What is being asked:
Look through the material below and return every line that contains "acts".

Dataset extract:
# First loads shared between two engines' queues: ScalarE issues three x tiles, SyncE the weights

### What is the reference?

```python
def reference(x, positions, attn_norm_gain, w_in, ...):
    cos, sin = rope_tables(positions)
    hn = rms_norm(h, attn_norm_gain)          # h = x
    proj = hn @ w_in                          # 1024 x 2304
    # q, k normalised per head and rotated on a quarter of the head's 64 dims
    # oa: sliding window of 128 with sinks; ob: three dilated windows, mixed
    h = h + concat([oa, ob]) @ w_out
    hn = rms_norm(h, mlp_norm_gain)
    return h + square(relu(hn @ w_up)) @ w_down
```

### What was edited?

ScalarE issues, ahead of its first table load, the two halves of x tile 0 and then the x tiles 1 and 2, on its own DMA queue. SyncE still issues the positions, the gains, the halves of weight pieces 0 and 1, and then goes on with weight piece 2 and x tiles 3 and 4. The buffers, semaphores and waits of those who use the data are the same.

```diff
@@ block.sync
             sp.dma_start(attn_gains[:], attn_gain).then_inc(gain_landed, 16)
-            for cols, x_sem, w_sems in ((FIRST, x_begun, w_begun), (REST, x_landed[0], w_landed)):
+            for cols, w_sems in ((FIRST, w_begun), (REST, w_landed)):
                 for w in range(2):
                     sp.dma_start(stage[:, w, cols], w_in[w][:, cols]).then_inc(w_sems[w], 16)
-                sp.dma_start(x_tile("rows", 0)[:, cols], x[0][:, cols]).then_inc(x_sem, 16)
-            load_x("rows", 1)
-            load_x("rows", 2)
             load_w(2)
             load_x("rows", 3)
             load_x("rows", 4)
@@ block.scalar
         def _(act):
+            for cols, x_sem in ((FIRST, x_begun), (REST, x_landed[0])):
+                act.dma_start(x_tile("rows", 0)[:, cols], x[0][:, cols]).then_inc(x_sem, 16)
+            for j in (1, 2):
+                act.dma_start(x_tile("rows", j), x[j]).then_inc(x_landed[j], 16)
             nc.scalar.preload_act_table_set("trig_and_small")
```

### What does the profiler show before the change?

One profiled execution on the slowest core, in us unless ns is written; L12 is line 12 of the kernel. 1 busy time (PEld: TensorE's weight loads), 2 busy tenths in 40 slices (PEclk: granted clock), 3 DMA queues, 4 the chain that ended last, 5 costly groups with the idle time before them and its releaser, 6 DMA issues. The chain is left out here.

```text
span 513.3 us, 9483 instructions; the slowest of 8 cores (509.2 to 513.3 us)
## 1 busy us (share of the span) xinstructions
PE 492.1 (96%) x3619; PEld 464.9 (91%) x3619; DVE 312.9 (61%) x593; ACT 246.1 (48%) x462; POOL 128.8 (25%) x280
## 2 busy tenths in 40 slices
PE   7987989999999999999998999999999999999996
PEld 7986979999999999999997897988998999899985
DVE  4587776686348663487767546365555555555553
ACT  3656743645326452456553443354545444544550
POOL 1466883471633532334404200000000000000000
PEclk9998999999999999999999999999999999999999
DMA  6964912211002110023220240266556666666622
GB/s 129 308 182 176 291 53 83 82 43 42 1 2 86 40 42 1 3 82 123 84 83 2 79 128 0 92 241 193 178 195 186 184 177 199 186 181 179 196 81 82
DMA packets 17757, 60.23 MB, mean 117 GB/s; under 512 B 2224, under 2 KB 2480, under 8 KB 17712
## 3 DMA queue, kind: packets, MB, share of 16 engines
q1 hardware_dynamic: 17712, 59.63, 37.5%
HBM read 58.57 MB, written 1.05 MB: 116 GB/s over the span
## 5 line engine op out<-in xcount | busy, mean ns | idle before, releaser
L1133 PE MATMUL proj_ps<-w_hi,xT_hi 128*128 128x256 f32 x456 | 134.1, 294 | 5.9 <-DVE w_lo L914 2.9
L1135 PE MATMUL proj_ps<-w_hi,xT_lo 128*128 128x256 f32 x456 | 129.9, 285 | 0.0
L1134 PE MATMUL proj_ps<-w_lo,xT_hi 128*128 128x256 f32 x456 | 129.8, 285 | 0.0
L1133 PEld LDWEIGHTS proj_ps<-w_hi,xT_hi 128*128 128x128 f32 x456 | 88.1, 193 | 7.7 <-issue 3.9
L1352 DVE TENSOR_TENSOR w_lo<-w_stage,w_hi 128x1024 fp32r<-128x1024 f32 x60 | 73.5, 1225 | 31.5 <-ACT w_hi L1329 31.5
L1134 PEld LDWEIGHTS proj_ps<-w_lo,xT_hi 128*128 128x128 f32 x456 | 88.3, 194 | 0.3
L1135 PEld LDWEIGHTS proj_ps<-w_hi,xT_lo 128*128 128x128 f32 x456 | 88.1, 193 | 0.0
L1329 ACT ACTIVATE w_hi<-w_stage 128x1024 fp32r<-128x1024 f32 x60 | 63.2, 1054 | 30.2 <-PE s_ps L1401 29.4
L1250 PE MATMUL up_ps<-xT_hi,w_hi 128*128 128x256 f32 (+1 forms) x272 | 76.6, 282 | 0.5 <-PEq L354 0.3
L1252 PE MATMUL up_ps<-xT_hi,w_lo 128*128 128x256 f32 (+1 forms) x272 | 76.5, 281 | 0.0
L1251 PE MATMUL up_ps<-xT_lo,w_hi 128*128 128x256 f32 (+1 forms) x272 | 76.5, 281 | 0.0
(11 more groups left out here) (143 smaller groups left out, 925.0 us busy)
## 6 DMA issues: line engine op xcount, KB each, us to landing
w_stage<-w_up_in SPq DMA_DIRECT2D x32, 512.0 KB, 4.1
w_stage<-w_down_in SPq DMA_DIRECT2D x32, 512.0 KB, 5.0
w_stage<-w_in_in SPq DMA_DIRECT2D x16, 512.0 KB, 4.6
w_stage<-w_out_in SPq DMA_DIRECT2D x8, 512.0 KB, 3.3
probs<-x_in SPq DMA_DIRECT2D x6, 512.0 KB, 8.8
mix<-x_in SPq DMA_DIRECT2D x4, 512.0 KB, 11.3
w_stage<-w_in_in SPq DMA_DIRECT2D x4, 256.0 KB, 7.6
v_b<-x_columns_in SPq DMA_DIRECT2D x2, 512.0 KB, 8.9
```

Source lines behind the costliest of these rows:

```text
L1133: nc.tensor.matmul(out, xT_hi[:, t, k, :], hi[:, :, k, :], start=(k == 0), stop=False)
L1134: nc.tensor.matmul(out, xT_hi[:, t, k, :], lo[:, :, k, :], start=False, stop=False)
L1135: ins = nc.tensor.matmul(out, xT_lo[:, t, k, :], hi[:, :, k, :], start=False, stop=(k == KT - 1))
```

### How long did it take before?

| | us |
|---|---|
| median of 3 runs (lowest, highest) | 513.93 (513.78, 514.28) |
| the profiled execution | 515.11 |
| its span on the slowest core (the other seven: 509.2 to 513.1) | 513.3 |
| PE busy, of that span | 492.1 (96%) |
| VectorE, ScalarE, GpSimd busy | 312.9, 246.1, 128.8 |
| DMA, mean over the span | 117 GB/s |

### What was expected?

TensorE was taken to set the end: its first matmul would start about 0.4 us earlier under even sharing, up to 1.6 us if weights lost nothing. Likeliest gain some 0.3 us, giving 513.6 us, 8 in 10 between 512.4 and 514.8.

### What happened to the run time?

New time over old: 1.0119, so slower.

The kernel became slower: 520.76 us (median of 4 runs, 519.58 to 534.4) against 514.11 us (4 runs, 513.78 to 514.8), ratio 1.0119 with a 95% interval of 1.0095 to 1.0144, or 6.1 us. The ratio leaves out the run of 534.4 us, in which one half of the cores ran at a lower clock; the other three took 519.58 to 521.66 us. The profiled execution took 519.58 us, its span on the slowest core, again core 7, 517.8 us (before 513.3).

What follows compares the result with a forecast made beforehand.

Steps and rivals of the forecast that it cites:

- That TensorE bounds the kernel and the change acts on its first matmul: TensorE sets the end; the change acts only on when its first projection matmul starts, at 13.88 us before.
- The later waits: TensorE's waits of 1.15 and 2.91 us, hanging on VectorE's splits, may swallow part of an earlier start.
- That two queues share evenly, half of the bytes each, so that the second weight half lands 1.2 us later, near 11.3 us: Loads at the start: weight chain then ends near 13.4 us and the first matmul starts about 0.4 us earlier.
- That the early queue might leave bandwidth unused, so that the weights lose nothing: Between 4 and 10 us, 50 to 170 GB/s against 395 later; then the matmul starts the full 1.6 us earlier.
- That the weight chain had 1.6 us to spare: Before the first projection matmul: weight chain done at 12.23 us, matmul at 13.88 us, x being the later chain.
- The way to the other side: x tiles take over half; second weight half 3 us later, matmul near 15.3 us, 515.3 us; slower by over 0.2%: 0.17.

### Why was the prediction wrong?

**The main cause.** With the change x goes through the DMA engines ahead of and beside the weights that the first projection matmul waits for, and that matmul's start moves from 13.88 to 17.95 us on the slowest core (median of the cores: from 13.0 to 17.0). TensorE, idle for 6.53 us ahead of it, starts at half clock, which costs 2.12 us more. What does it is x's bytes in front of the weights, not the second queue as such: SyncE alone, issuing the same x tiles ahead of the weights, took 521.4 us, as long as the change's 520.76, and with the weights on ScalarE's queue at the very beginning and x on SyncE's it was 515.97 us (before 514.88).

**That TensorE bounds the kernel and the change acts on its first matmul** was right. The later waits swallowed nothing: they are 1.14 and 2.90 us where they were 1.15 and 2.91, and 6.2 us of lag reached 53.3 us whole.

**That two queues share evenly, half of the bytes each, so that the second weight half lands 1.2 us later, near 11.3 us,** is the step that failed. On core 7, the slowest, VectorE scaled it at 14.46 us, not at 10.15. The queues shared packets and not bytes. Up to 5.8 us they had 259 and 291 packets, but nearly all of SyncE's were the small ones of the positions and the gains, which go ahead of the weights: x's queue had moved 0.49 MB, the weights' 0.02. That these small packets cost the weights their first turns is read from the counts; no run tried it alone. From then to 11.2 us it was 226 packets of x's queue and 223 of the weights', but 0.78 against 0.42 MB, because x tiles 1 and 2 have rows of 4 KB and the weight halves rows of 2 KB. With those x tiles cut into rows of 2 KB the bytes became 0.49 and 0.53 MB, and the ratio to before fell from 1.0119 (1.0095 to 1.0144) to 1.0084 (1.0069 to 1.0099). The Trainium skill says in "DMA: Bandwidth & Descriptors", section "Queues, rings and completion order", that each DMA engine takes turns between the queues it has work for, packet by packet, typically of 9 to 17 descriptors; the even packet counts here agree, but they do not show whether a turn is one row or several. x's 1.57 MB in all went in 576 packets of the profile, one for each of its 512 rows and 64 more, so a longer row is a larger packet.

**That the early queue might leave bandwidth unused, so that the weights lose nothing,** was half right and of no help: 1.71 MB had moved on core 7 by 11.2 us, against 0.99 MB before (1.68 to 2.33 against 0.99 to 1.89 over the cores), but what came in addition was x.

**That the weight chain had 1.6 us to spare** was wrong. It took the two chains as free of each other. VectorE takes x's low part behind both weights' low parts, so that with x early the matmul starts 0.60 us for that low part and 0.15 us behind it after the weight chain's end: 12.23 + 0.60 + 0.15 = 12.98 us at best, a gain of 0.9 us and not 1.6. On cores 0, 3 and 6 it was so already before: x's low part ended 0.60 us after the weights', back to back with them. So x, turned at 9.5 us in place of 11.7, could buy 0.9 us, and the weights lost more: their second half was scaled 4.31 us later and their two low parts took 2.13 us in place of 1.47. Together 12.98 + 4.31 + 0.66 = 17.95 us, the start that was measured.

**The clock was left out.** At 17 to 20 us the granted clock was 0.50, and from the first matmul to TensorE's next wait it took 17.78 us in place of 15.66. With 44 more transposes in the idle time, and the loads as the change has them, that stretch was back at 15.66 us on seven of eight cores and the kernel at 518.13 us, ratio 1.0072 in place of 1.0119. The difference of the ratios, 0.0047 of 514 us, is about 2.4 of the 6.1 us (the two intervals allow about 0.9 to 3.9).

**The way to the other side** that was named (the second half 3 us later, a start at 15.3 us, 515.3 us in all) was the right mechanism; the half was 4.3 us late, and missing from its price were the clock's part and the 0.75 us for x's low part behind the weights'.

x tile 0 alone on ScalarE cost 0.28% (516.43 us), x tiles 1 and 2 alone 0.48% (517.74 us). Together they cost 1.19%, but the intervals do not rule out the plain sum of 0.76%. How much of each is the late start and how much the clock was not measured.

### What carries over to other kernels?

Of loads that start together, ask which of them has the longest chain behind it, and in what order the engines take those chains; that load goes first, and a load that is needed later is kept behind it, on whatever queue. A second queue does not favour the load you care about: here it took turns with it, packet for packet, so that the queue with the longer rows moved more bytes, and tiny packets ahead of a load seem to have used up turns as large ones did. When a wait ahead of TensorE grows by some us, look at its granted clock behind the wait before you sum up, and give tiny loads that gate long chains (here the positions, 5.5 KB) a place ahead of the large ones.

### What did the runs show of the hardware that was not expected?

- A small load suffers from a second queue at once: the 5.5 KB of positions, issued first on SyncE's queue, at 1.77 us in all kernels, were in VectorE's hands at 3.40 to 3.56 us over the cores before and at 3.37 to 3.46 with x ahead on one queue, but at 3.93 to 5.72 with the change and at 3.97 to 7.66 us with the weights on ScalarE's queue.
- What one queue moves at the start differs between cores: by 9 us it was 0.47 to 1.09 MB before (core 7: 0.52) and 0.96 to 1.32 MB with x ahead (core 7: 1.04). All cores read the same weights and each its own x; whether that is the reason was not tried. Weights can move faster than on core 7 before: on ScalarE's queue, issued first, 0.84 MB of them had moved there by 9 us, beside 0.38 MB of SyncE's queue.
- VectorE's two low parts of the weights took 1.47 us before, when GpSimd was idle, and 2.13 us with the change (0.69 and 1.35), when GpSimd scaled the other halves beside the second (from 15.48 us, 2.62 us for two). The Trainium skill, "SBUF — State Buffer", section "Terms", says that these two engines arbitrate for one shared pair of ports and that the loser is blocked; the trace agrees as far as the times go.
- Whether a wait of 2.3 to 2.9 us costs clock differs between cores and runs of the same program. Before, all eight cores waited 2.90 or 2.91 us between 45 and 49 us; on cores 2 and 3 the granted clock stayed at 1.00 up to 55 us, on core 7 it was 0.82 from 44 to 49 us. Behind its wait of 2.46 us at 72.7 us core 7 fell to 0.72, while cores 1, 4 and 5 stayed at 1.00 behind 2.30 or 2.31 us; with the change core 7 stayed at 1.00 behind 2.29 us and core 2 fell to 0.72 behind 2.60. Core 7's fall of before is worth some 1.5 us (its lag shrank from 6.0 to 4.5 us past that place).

Solution to the exercise:
- That TensorE bounds the kernel and the change acts on its first matmul: TensorE sets the end; the change acts only on when its first projection matmul starts, at 13.88 us before.
**That TensorE bounds the kernel and the change acts on its first matmul** was right. The later waits swallowed nothing: they are 1.14 and 2.90 us where they were 1.15 and 2.91, and 6.2 us of lag reached 53.3 us whole.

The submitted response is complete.